■ **Work instructions**: Transcribe exactly everything in the data below from the line containing "becomes a generator" down to the line containing "the j loop.", both lines included and nothing further.
'''
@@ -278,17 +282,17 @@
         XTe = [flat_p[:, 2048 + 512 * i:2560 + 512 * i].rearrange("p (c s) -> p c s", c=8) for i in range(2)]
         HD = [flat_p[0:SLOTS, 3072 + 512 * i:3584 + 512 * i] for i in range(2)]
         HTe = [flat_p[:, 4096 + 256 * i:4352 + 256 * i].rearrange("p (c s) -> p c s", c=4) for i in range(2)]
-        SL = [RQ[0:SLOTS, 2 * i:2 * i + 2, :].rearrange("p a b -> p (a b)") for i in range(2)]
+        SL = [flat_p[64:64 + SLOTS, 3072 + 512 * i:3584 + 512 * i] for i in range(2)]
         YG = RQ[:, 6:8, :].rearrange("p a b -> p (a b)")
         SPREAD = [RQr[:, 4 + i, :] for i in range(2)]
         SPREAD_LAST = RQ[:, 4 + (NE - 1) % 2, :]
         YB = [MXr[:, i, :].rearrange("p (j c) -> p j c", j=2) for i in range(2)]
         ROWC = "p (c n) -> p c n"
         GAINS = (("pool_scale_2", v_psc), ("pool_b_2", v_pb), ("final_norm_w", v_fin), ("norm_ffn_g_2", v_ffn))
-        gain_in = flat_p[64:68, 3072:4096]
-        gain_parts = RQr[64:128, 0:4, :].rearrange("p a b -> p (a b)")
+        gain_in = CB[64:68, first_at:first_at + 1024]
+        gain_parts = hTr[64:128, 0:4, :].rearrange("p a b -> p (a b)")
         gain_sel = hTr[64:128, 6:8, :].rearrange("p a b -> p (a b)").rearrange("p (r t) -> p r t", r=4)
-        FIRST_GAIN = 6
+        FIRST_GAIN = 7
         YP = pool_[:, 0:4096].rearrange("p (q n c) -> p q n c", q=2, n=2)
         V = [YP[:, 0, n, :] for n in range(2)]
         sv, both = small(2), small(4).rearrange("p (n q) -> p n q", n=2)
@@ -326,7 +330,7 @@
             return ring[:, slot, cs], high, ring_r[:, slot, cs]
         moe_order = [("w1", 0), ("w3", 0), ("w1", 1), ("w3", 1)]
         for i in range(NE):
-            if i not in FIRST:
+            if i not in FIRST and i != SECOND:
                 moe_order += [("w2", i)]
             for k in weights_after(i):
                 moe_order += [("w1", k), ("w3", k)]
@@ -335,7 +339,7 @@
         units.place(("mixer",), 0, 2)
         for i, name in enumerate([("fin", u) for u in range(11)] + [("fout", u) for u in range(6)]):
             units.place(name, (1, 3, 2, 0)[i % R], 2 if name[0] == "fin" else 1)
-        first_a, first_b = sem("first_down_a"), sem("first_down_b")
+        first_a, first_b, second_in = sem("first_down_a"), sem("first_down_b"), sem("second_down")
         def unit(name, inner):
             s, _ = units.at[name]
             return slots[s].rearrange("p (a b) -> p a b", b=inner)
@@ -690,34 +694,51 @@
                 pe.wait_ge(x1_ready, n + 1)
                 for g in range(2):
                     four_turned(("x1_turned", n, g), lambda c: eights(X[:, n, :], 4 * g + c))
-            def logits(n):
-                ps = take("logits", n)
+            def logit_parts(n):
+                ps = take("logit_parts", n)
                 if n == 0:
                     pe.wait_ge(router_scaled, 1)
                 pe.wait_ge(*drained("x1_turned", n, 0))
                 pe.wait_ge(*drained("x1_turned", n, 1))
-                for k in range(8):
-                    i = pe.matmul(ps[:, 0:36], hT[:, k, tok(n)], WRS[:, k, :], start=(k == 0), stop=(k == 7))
'''
'''
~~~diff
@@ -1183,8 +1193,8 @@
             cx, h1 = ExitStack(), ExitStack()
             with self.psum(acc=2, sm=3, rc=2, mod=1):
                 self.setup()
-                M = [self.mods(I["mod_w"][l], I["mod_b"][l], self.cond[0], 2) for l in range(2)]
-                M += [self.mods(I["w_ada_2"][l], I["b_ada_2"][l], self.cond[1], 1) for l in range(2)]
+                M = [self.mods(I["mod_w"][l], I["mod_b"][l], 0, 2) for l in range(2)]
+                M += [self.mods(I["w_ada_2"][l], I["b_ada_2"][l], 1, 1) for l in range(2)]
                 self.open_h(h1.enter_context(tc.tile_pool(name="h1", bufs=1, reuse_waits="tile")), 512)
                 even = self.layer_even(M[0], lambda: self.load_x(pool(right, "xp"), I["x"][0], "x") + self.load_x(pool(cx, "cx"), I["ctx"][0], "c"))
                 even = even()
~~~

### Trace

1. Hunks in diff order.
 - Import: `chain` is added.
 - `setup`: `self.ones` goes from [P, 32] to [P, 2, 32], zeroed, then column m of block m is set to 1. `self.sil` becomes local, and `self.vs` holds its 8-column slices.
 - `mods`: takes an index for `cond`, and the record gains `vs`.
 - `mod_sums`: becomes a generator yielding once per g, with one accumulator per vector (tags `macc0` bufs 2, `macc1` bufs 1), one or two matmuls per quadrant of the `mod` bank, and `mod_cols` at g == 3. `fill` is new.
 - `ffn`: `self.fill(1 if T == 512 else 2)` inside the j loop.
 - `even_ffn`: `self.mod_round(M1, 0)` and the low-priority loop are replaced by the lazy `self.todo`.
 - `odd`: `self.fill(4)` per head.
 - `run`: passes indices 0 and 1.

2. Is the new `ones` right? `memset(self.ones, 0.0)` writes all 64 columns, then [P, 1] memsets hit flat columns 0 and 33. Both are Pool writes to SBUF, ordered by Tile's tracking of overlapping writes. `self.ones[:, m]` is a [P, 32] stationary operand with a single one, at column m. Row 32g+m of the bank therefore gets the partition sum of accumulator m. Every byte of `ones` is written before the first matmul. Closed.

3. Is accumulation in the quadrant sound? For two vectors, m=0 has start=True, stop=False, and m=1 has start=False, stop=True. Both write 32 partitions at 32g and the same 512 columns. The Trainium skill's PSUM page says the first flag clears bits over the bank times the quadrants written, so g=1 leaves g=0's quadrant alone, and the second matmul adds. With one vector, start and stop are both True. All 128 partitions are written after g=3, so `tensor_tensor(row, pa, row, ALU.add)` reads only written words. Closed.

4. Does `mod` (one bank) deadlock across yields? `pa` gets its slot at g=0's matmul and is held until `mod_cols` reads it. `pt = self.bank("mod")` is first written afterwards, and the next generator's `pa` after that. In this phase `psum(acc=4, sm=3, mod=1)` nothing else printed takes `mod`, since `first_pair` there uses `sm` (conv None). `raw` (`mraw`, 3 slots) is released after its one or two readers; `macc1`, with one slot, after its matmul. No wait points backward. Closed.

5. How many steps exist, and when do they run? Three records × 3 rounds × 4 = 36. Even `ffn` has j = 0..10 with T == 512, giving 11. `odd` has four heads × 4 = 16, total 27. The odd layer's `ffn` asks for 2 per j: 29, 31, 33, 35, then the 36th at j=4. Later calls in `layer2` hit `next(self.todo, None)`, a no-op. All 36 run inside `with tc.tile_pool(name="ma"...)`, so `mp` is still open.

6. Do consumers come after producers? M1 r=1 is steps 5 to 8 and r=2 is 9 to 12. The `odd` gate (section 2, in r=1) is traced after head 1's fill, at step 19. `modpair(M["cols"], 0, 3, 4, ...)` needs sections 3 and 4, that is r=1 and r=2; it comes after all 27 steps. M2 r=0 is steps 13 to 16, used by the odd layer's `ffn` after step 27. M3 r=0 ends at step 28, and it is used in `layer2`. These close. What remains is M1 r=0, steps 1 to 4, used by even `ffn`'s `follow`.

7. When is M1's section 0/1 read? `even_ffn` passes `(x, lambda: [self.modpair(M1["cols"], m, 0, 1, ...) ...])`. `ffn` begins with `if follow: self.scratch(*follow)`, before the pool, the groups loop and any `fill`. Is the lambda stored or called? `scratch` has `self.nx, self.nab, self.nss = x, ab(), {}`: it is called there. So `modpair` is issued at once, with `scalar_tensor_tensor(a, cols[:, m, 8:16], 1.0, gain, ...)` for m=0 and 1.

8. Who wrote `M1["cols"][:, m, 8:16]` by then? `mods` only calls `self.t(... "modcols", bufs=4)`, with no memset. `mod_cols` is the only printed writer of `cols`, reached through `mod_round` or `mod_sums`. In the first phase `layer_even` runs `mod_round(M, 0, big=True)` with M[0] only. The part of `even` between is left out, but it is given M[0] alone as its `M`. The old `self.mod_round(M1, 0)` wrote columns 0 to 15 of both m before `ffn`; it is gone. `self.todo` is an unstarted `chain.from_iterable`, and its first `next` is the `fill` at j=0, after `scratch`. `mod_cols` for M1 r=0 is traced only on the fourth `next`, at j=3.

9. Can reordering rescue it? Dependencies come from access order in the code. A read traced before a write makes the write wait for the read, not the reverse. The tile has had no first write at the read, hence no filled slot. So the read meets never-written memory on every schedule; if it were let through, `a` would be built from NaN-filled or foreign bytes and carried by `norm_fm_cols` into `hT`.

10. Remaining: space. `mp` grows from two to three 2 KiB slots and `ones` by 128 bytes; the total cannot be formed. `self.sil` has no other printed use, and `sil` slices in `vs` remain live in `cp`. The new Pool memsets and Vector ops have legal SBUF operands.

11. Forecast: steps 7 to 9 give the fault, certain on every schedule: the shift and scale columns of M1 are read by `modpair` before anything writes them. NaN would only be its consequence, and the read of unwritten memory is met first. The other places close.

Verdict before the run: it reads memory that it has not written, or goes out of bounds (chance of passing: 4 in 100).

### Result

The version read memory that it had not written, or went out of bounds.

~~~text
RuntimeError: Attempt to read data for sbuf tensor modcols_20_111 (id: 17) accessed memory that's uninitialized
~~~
'''
■ **Task answer**:
 - `mod_sums`: becomes a generator yielding once per g, with one accumulator per vector (tags `macc0` bufs 2, `macc1` bufs 1), one or two matmuls per quadrant of the `mod` bank, and `mod_cols` at g == 3. `fill` is new.
 - `ffn`: `self.fill(1 if T == 512 else 2)` inside the j loop.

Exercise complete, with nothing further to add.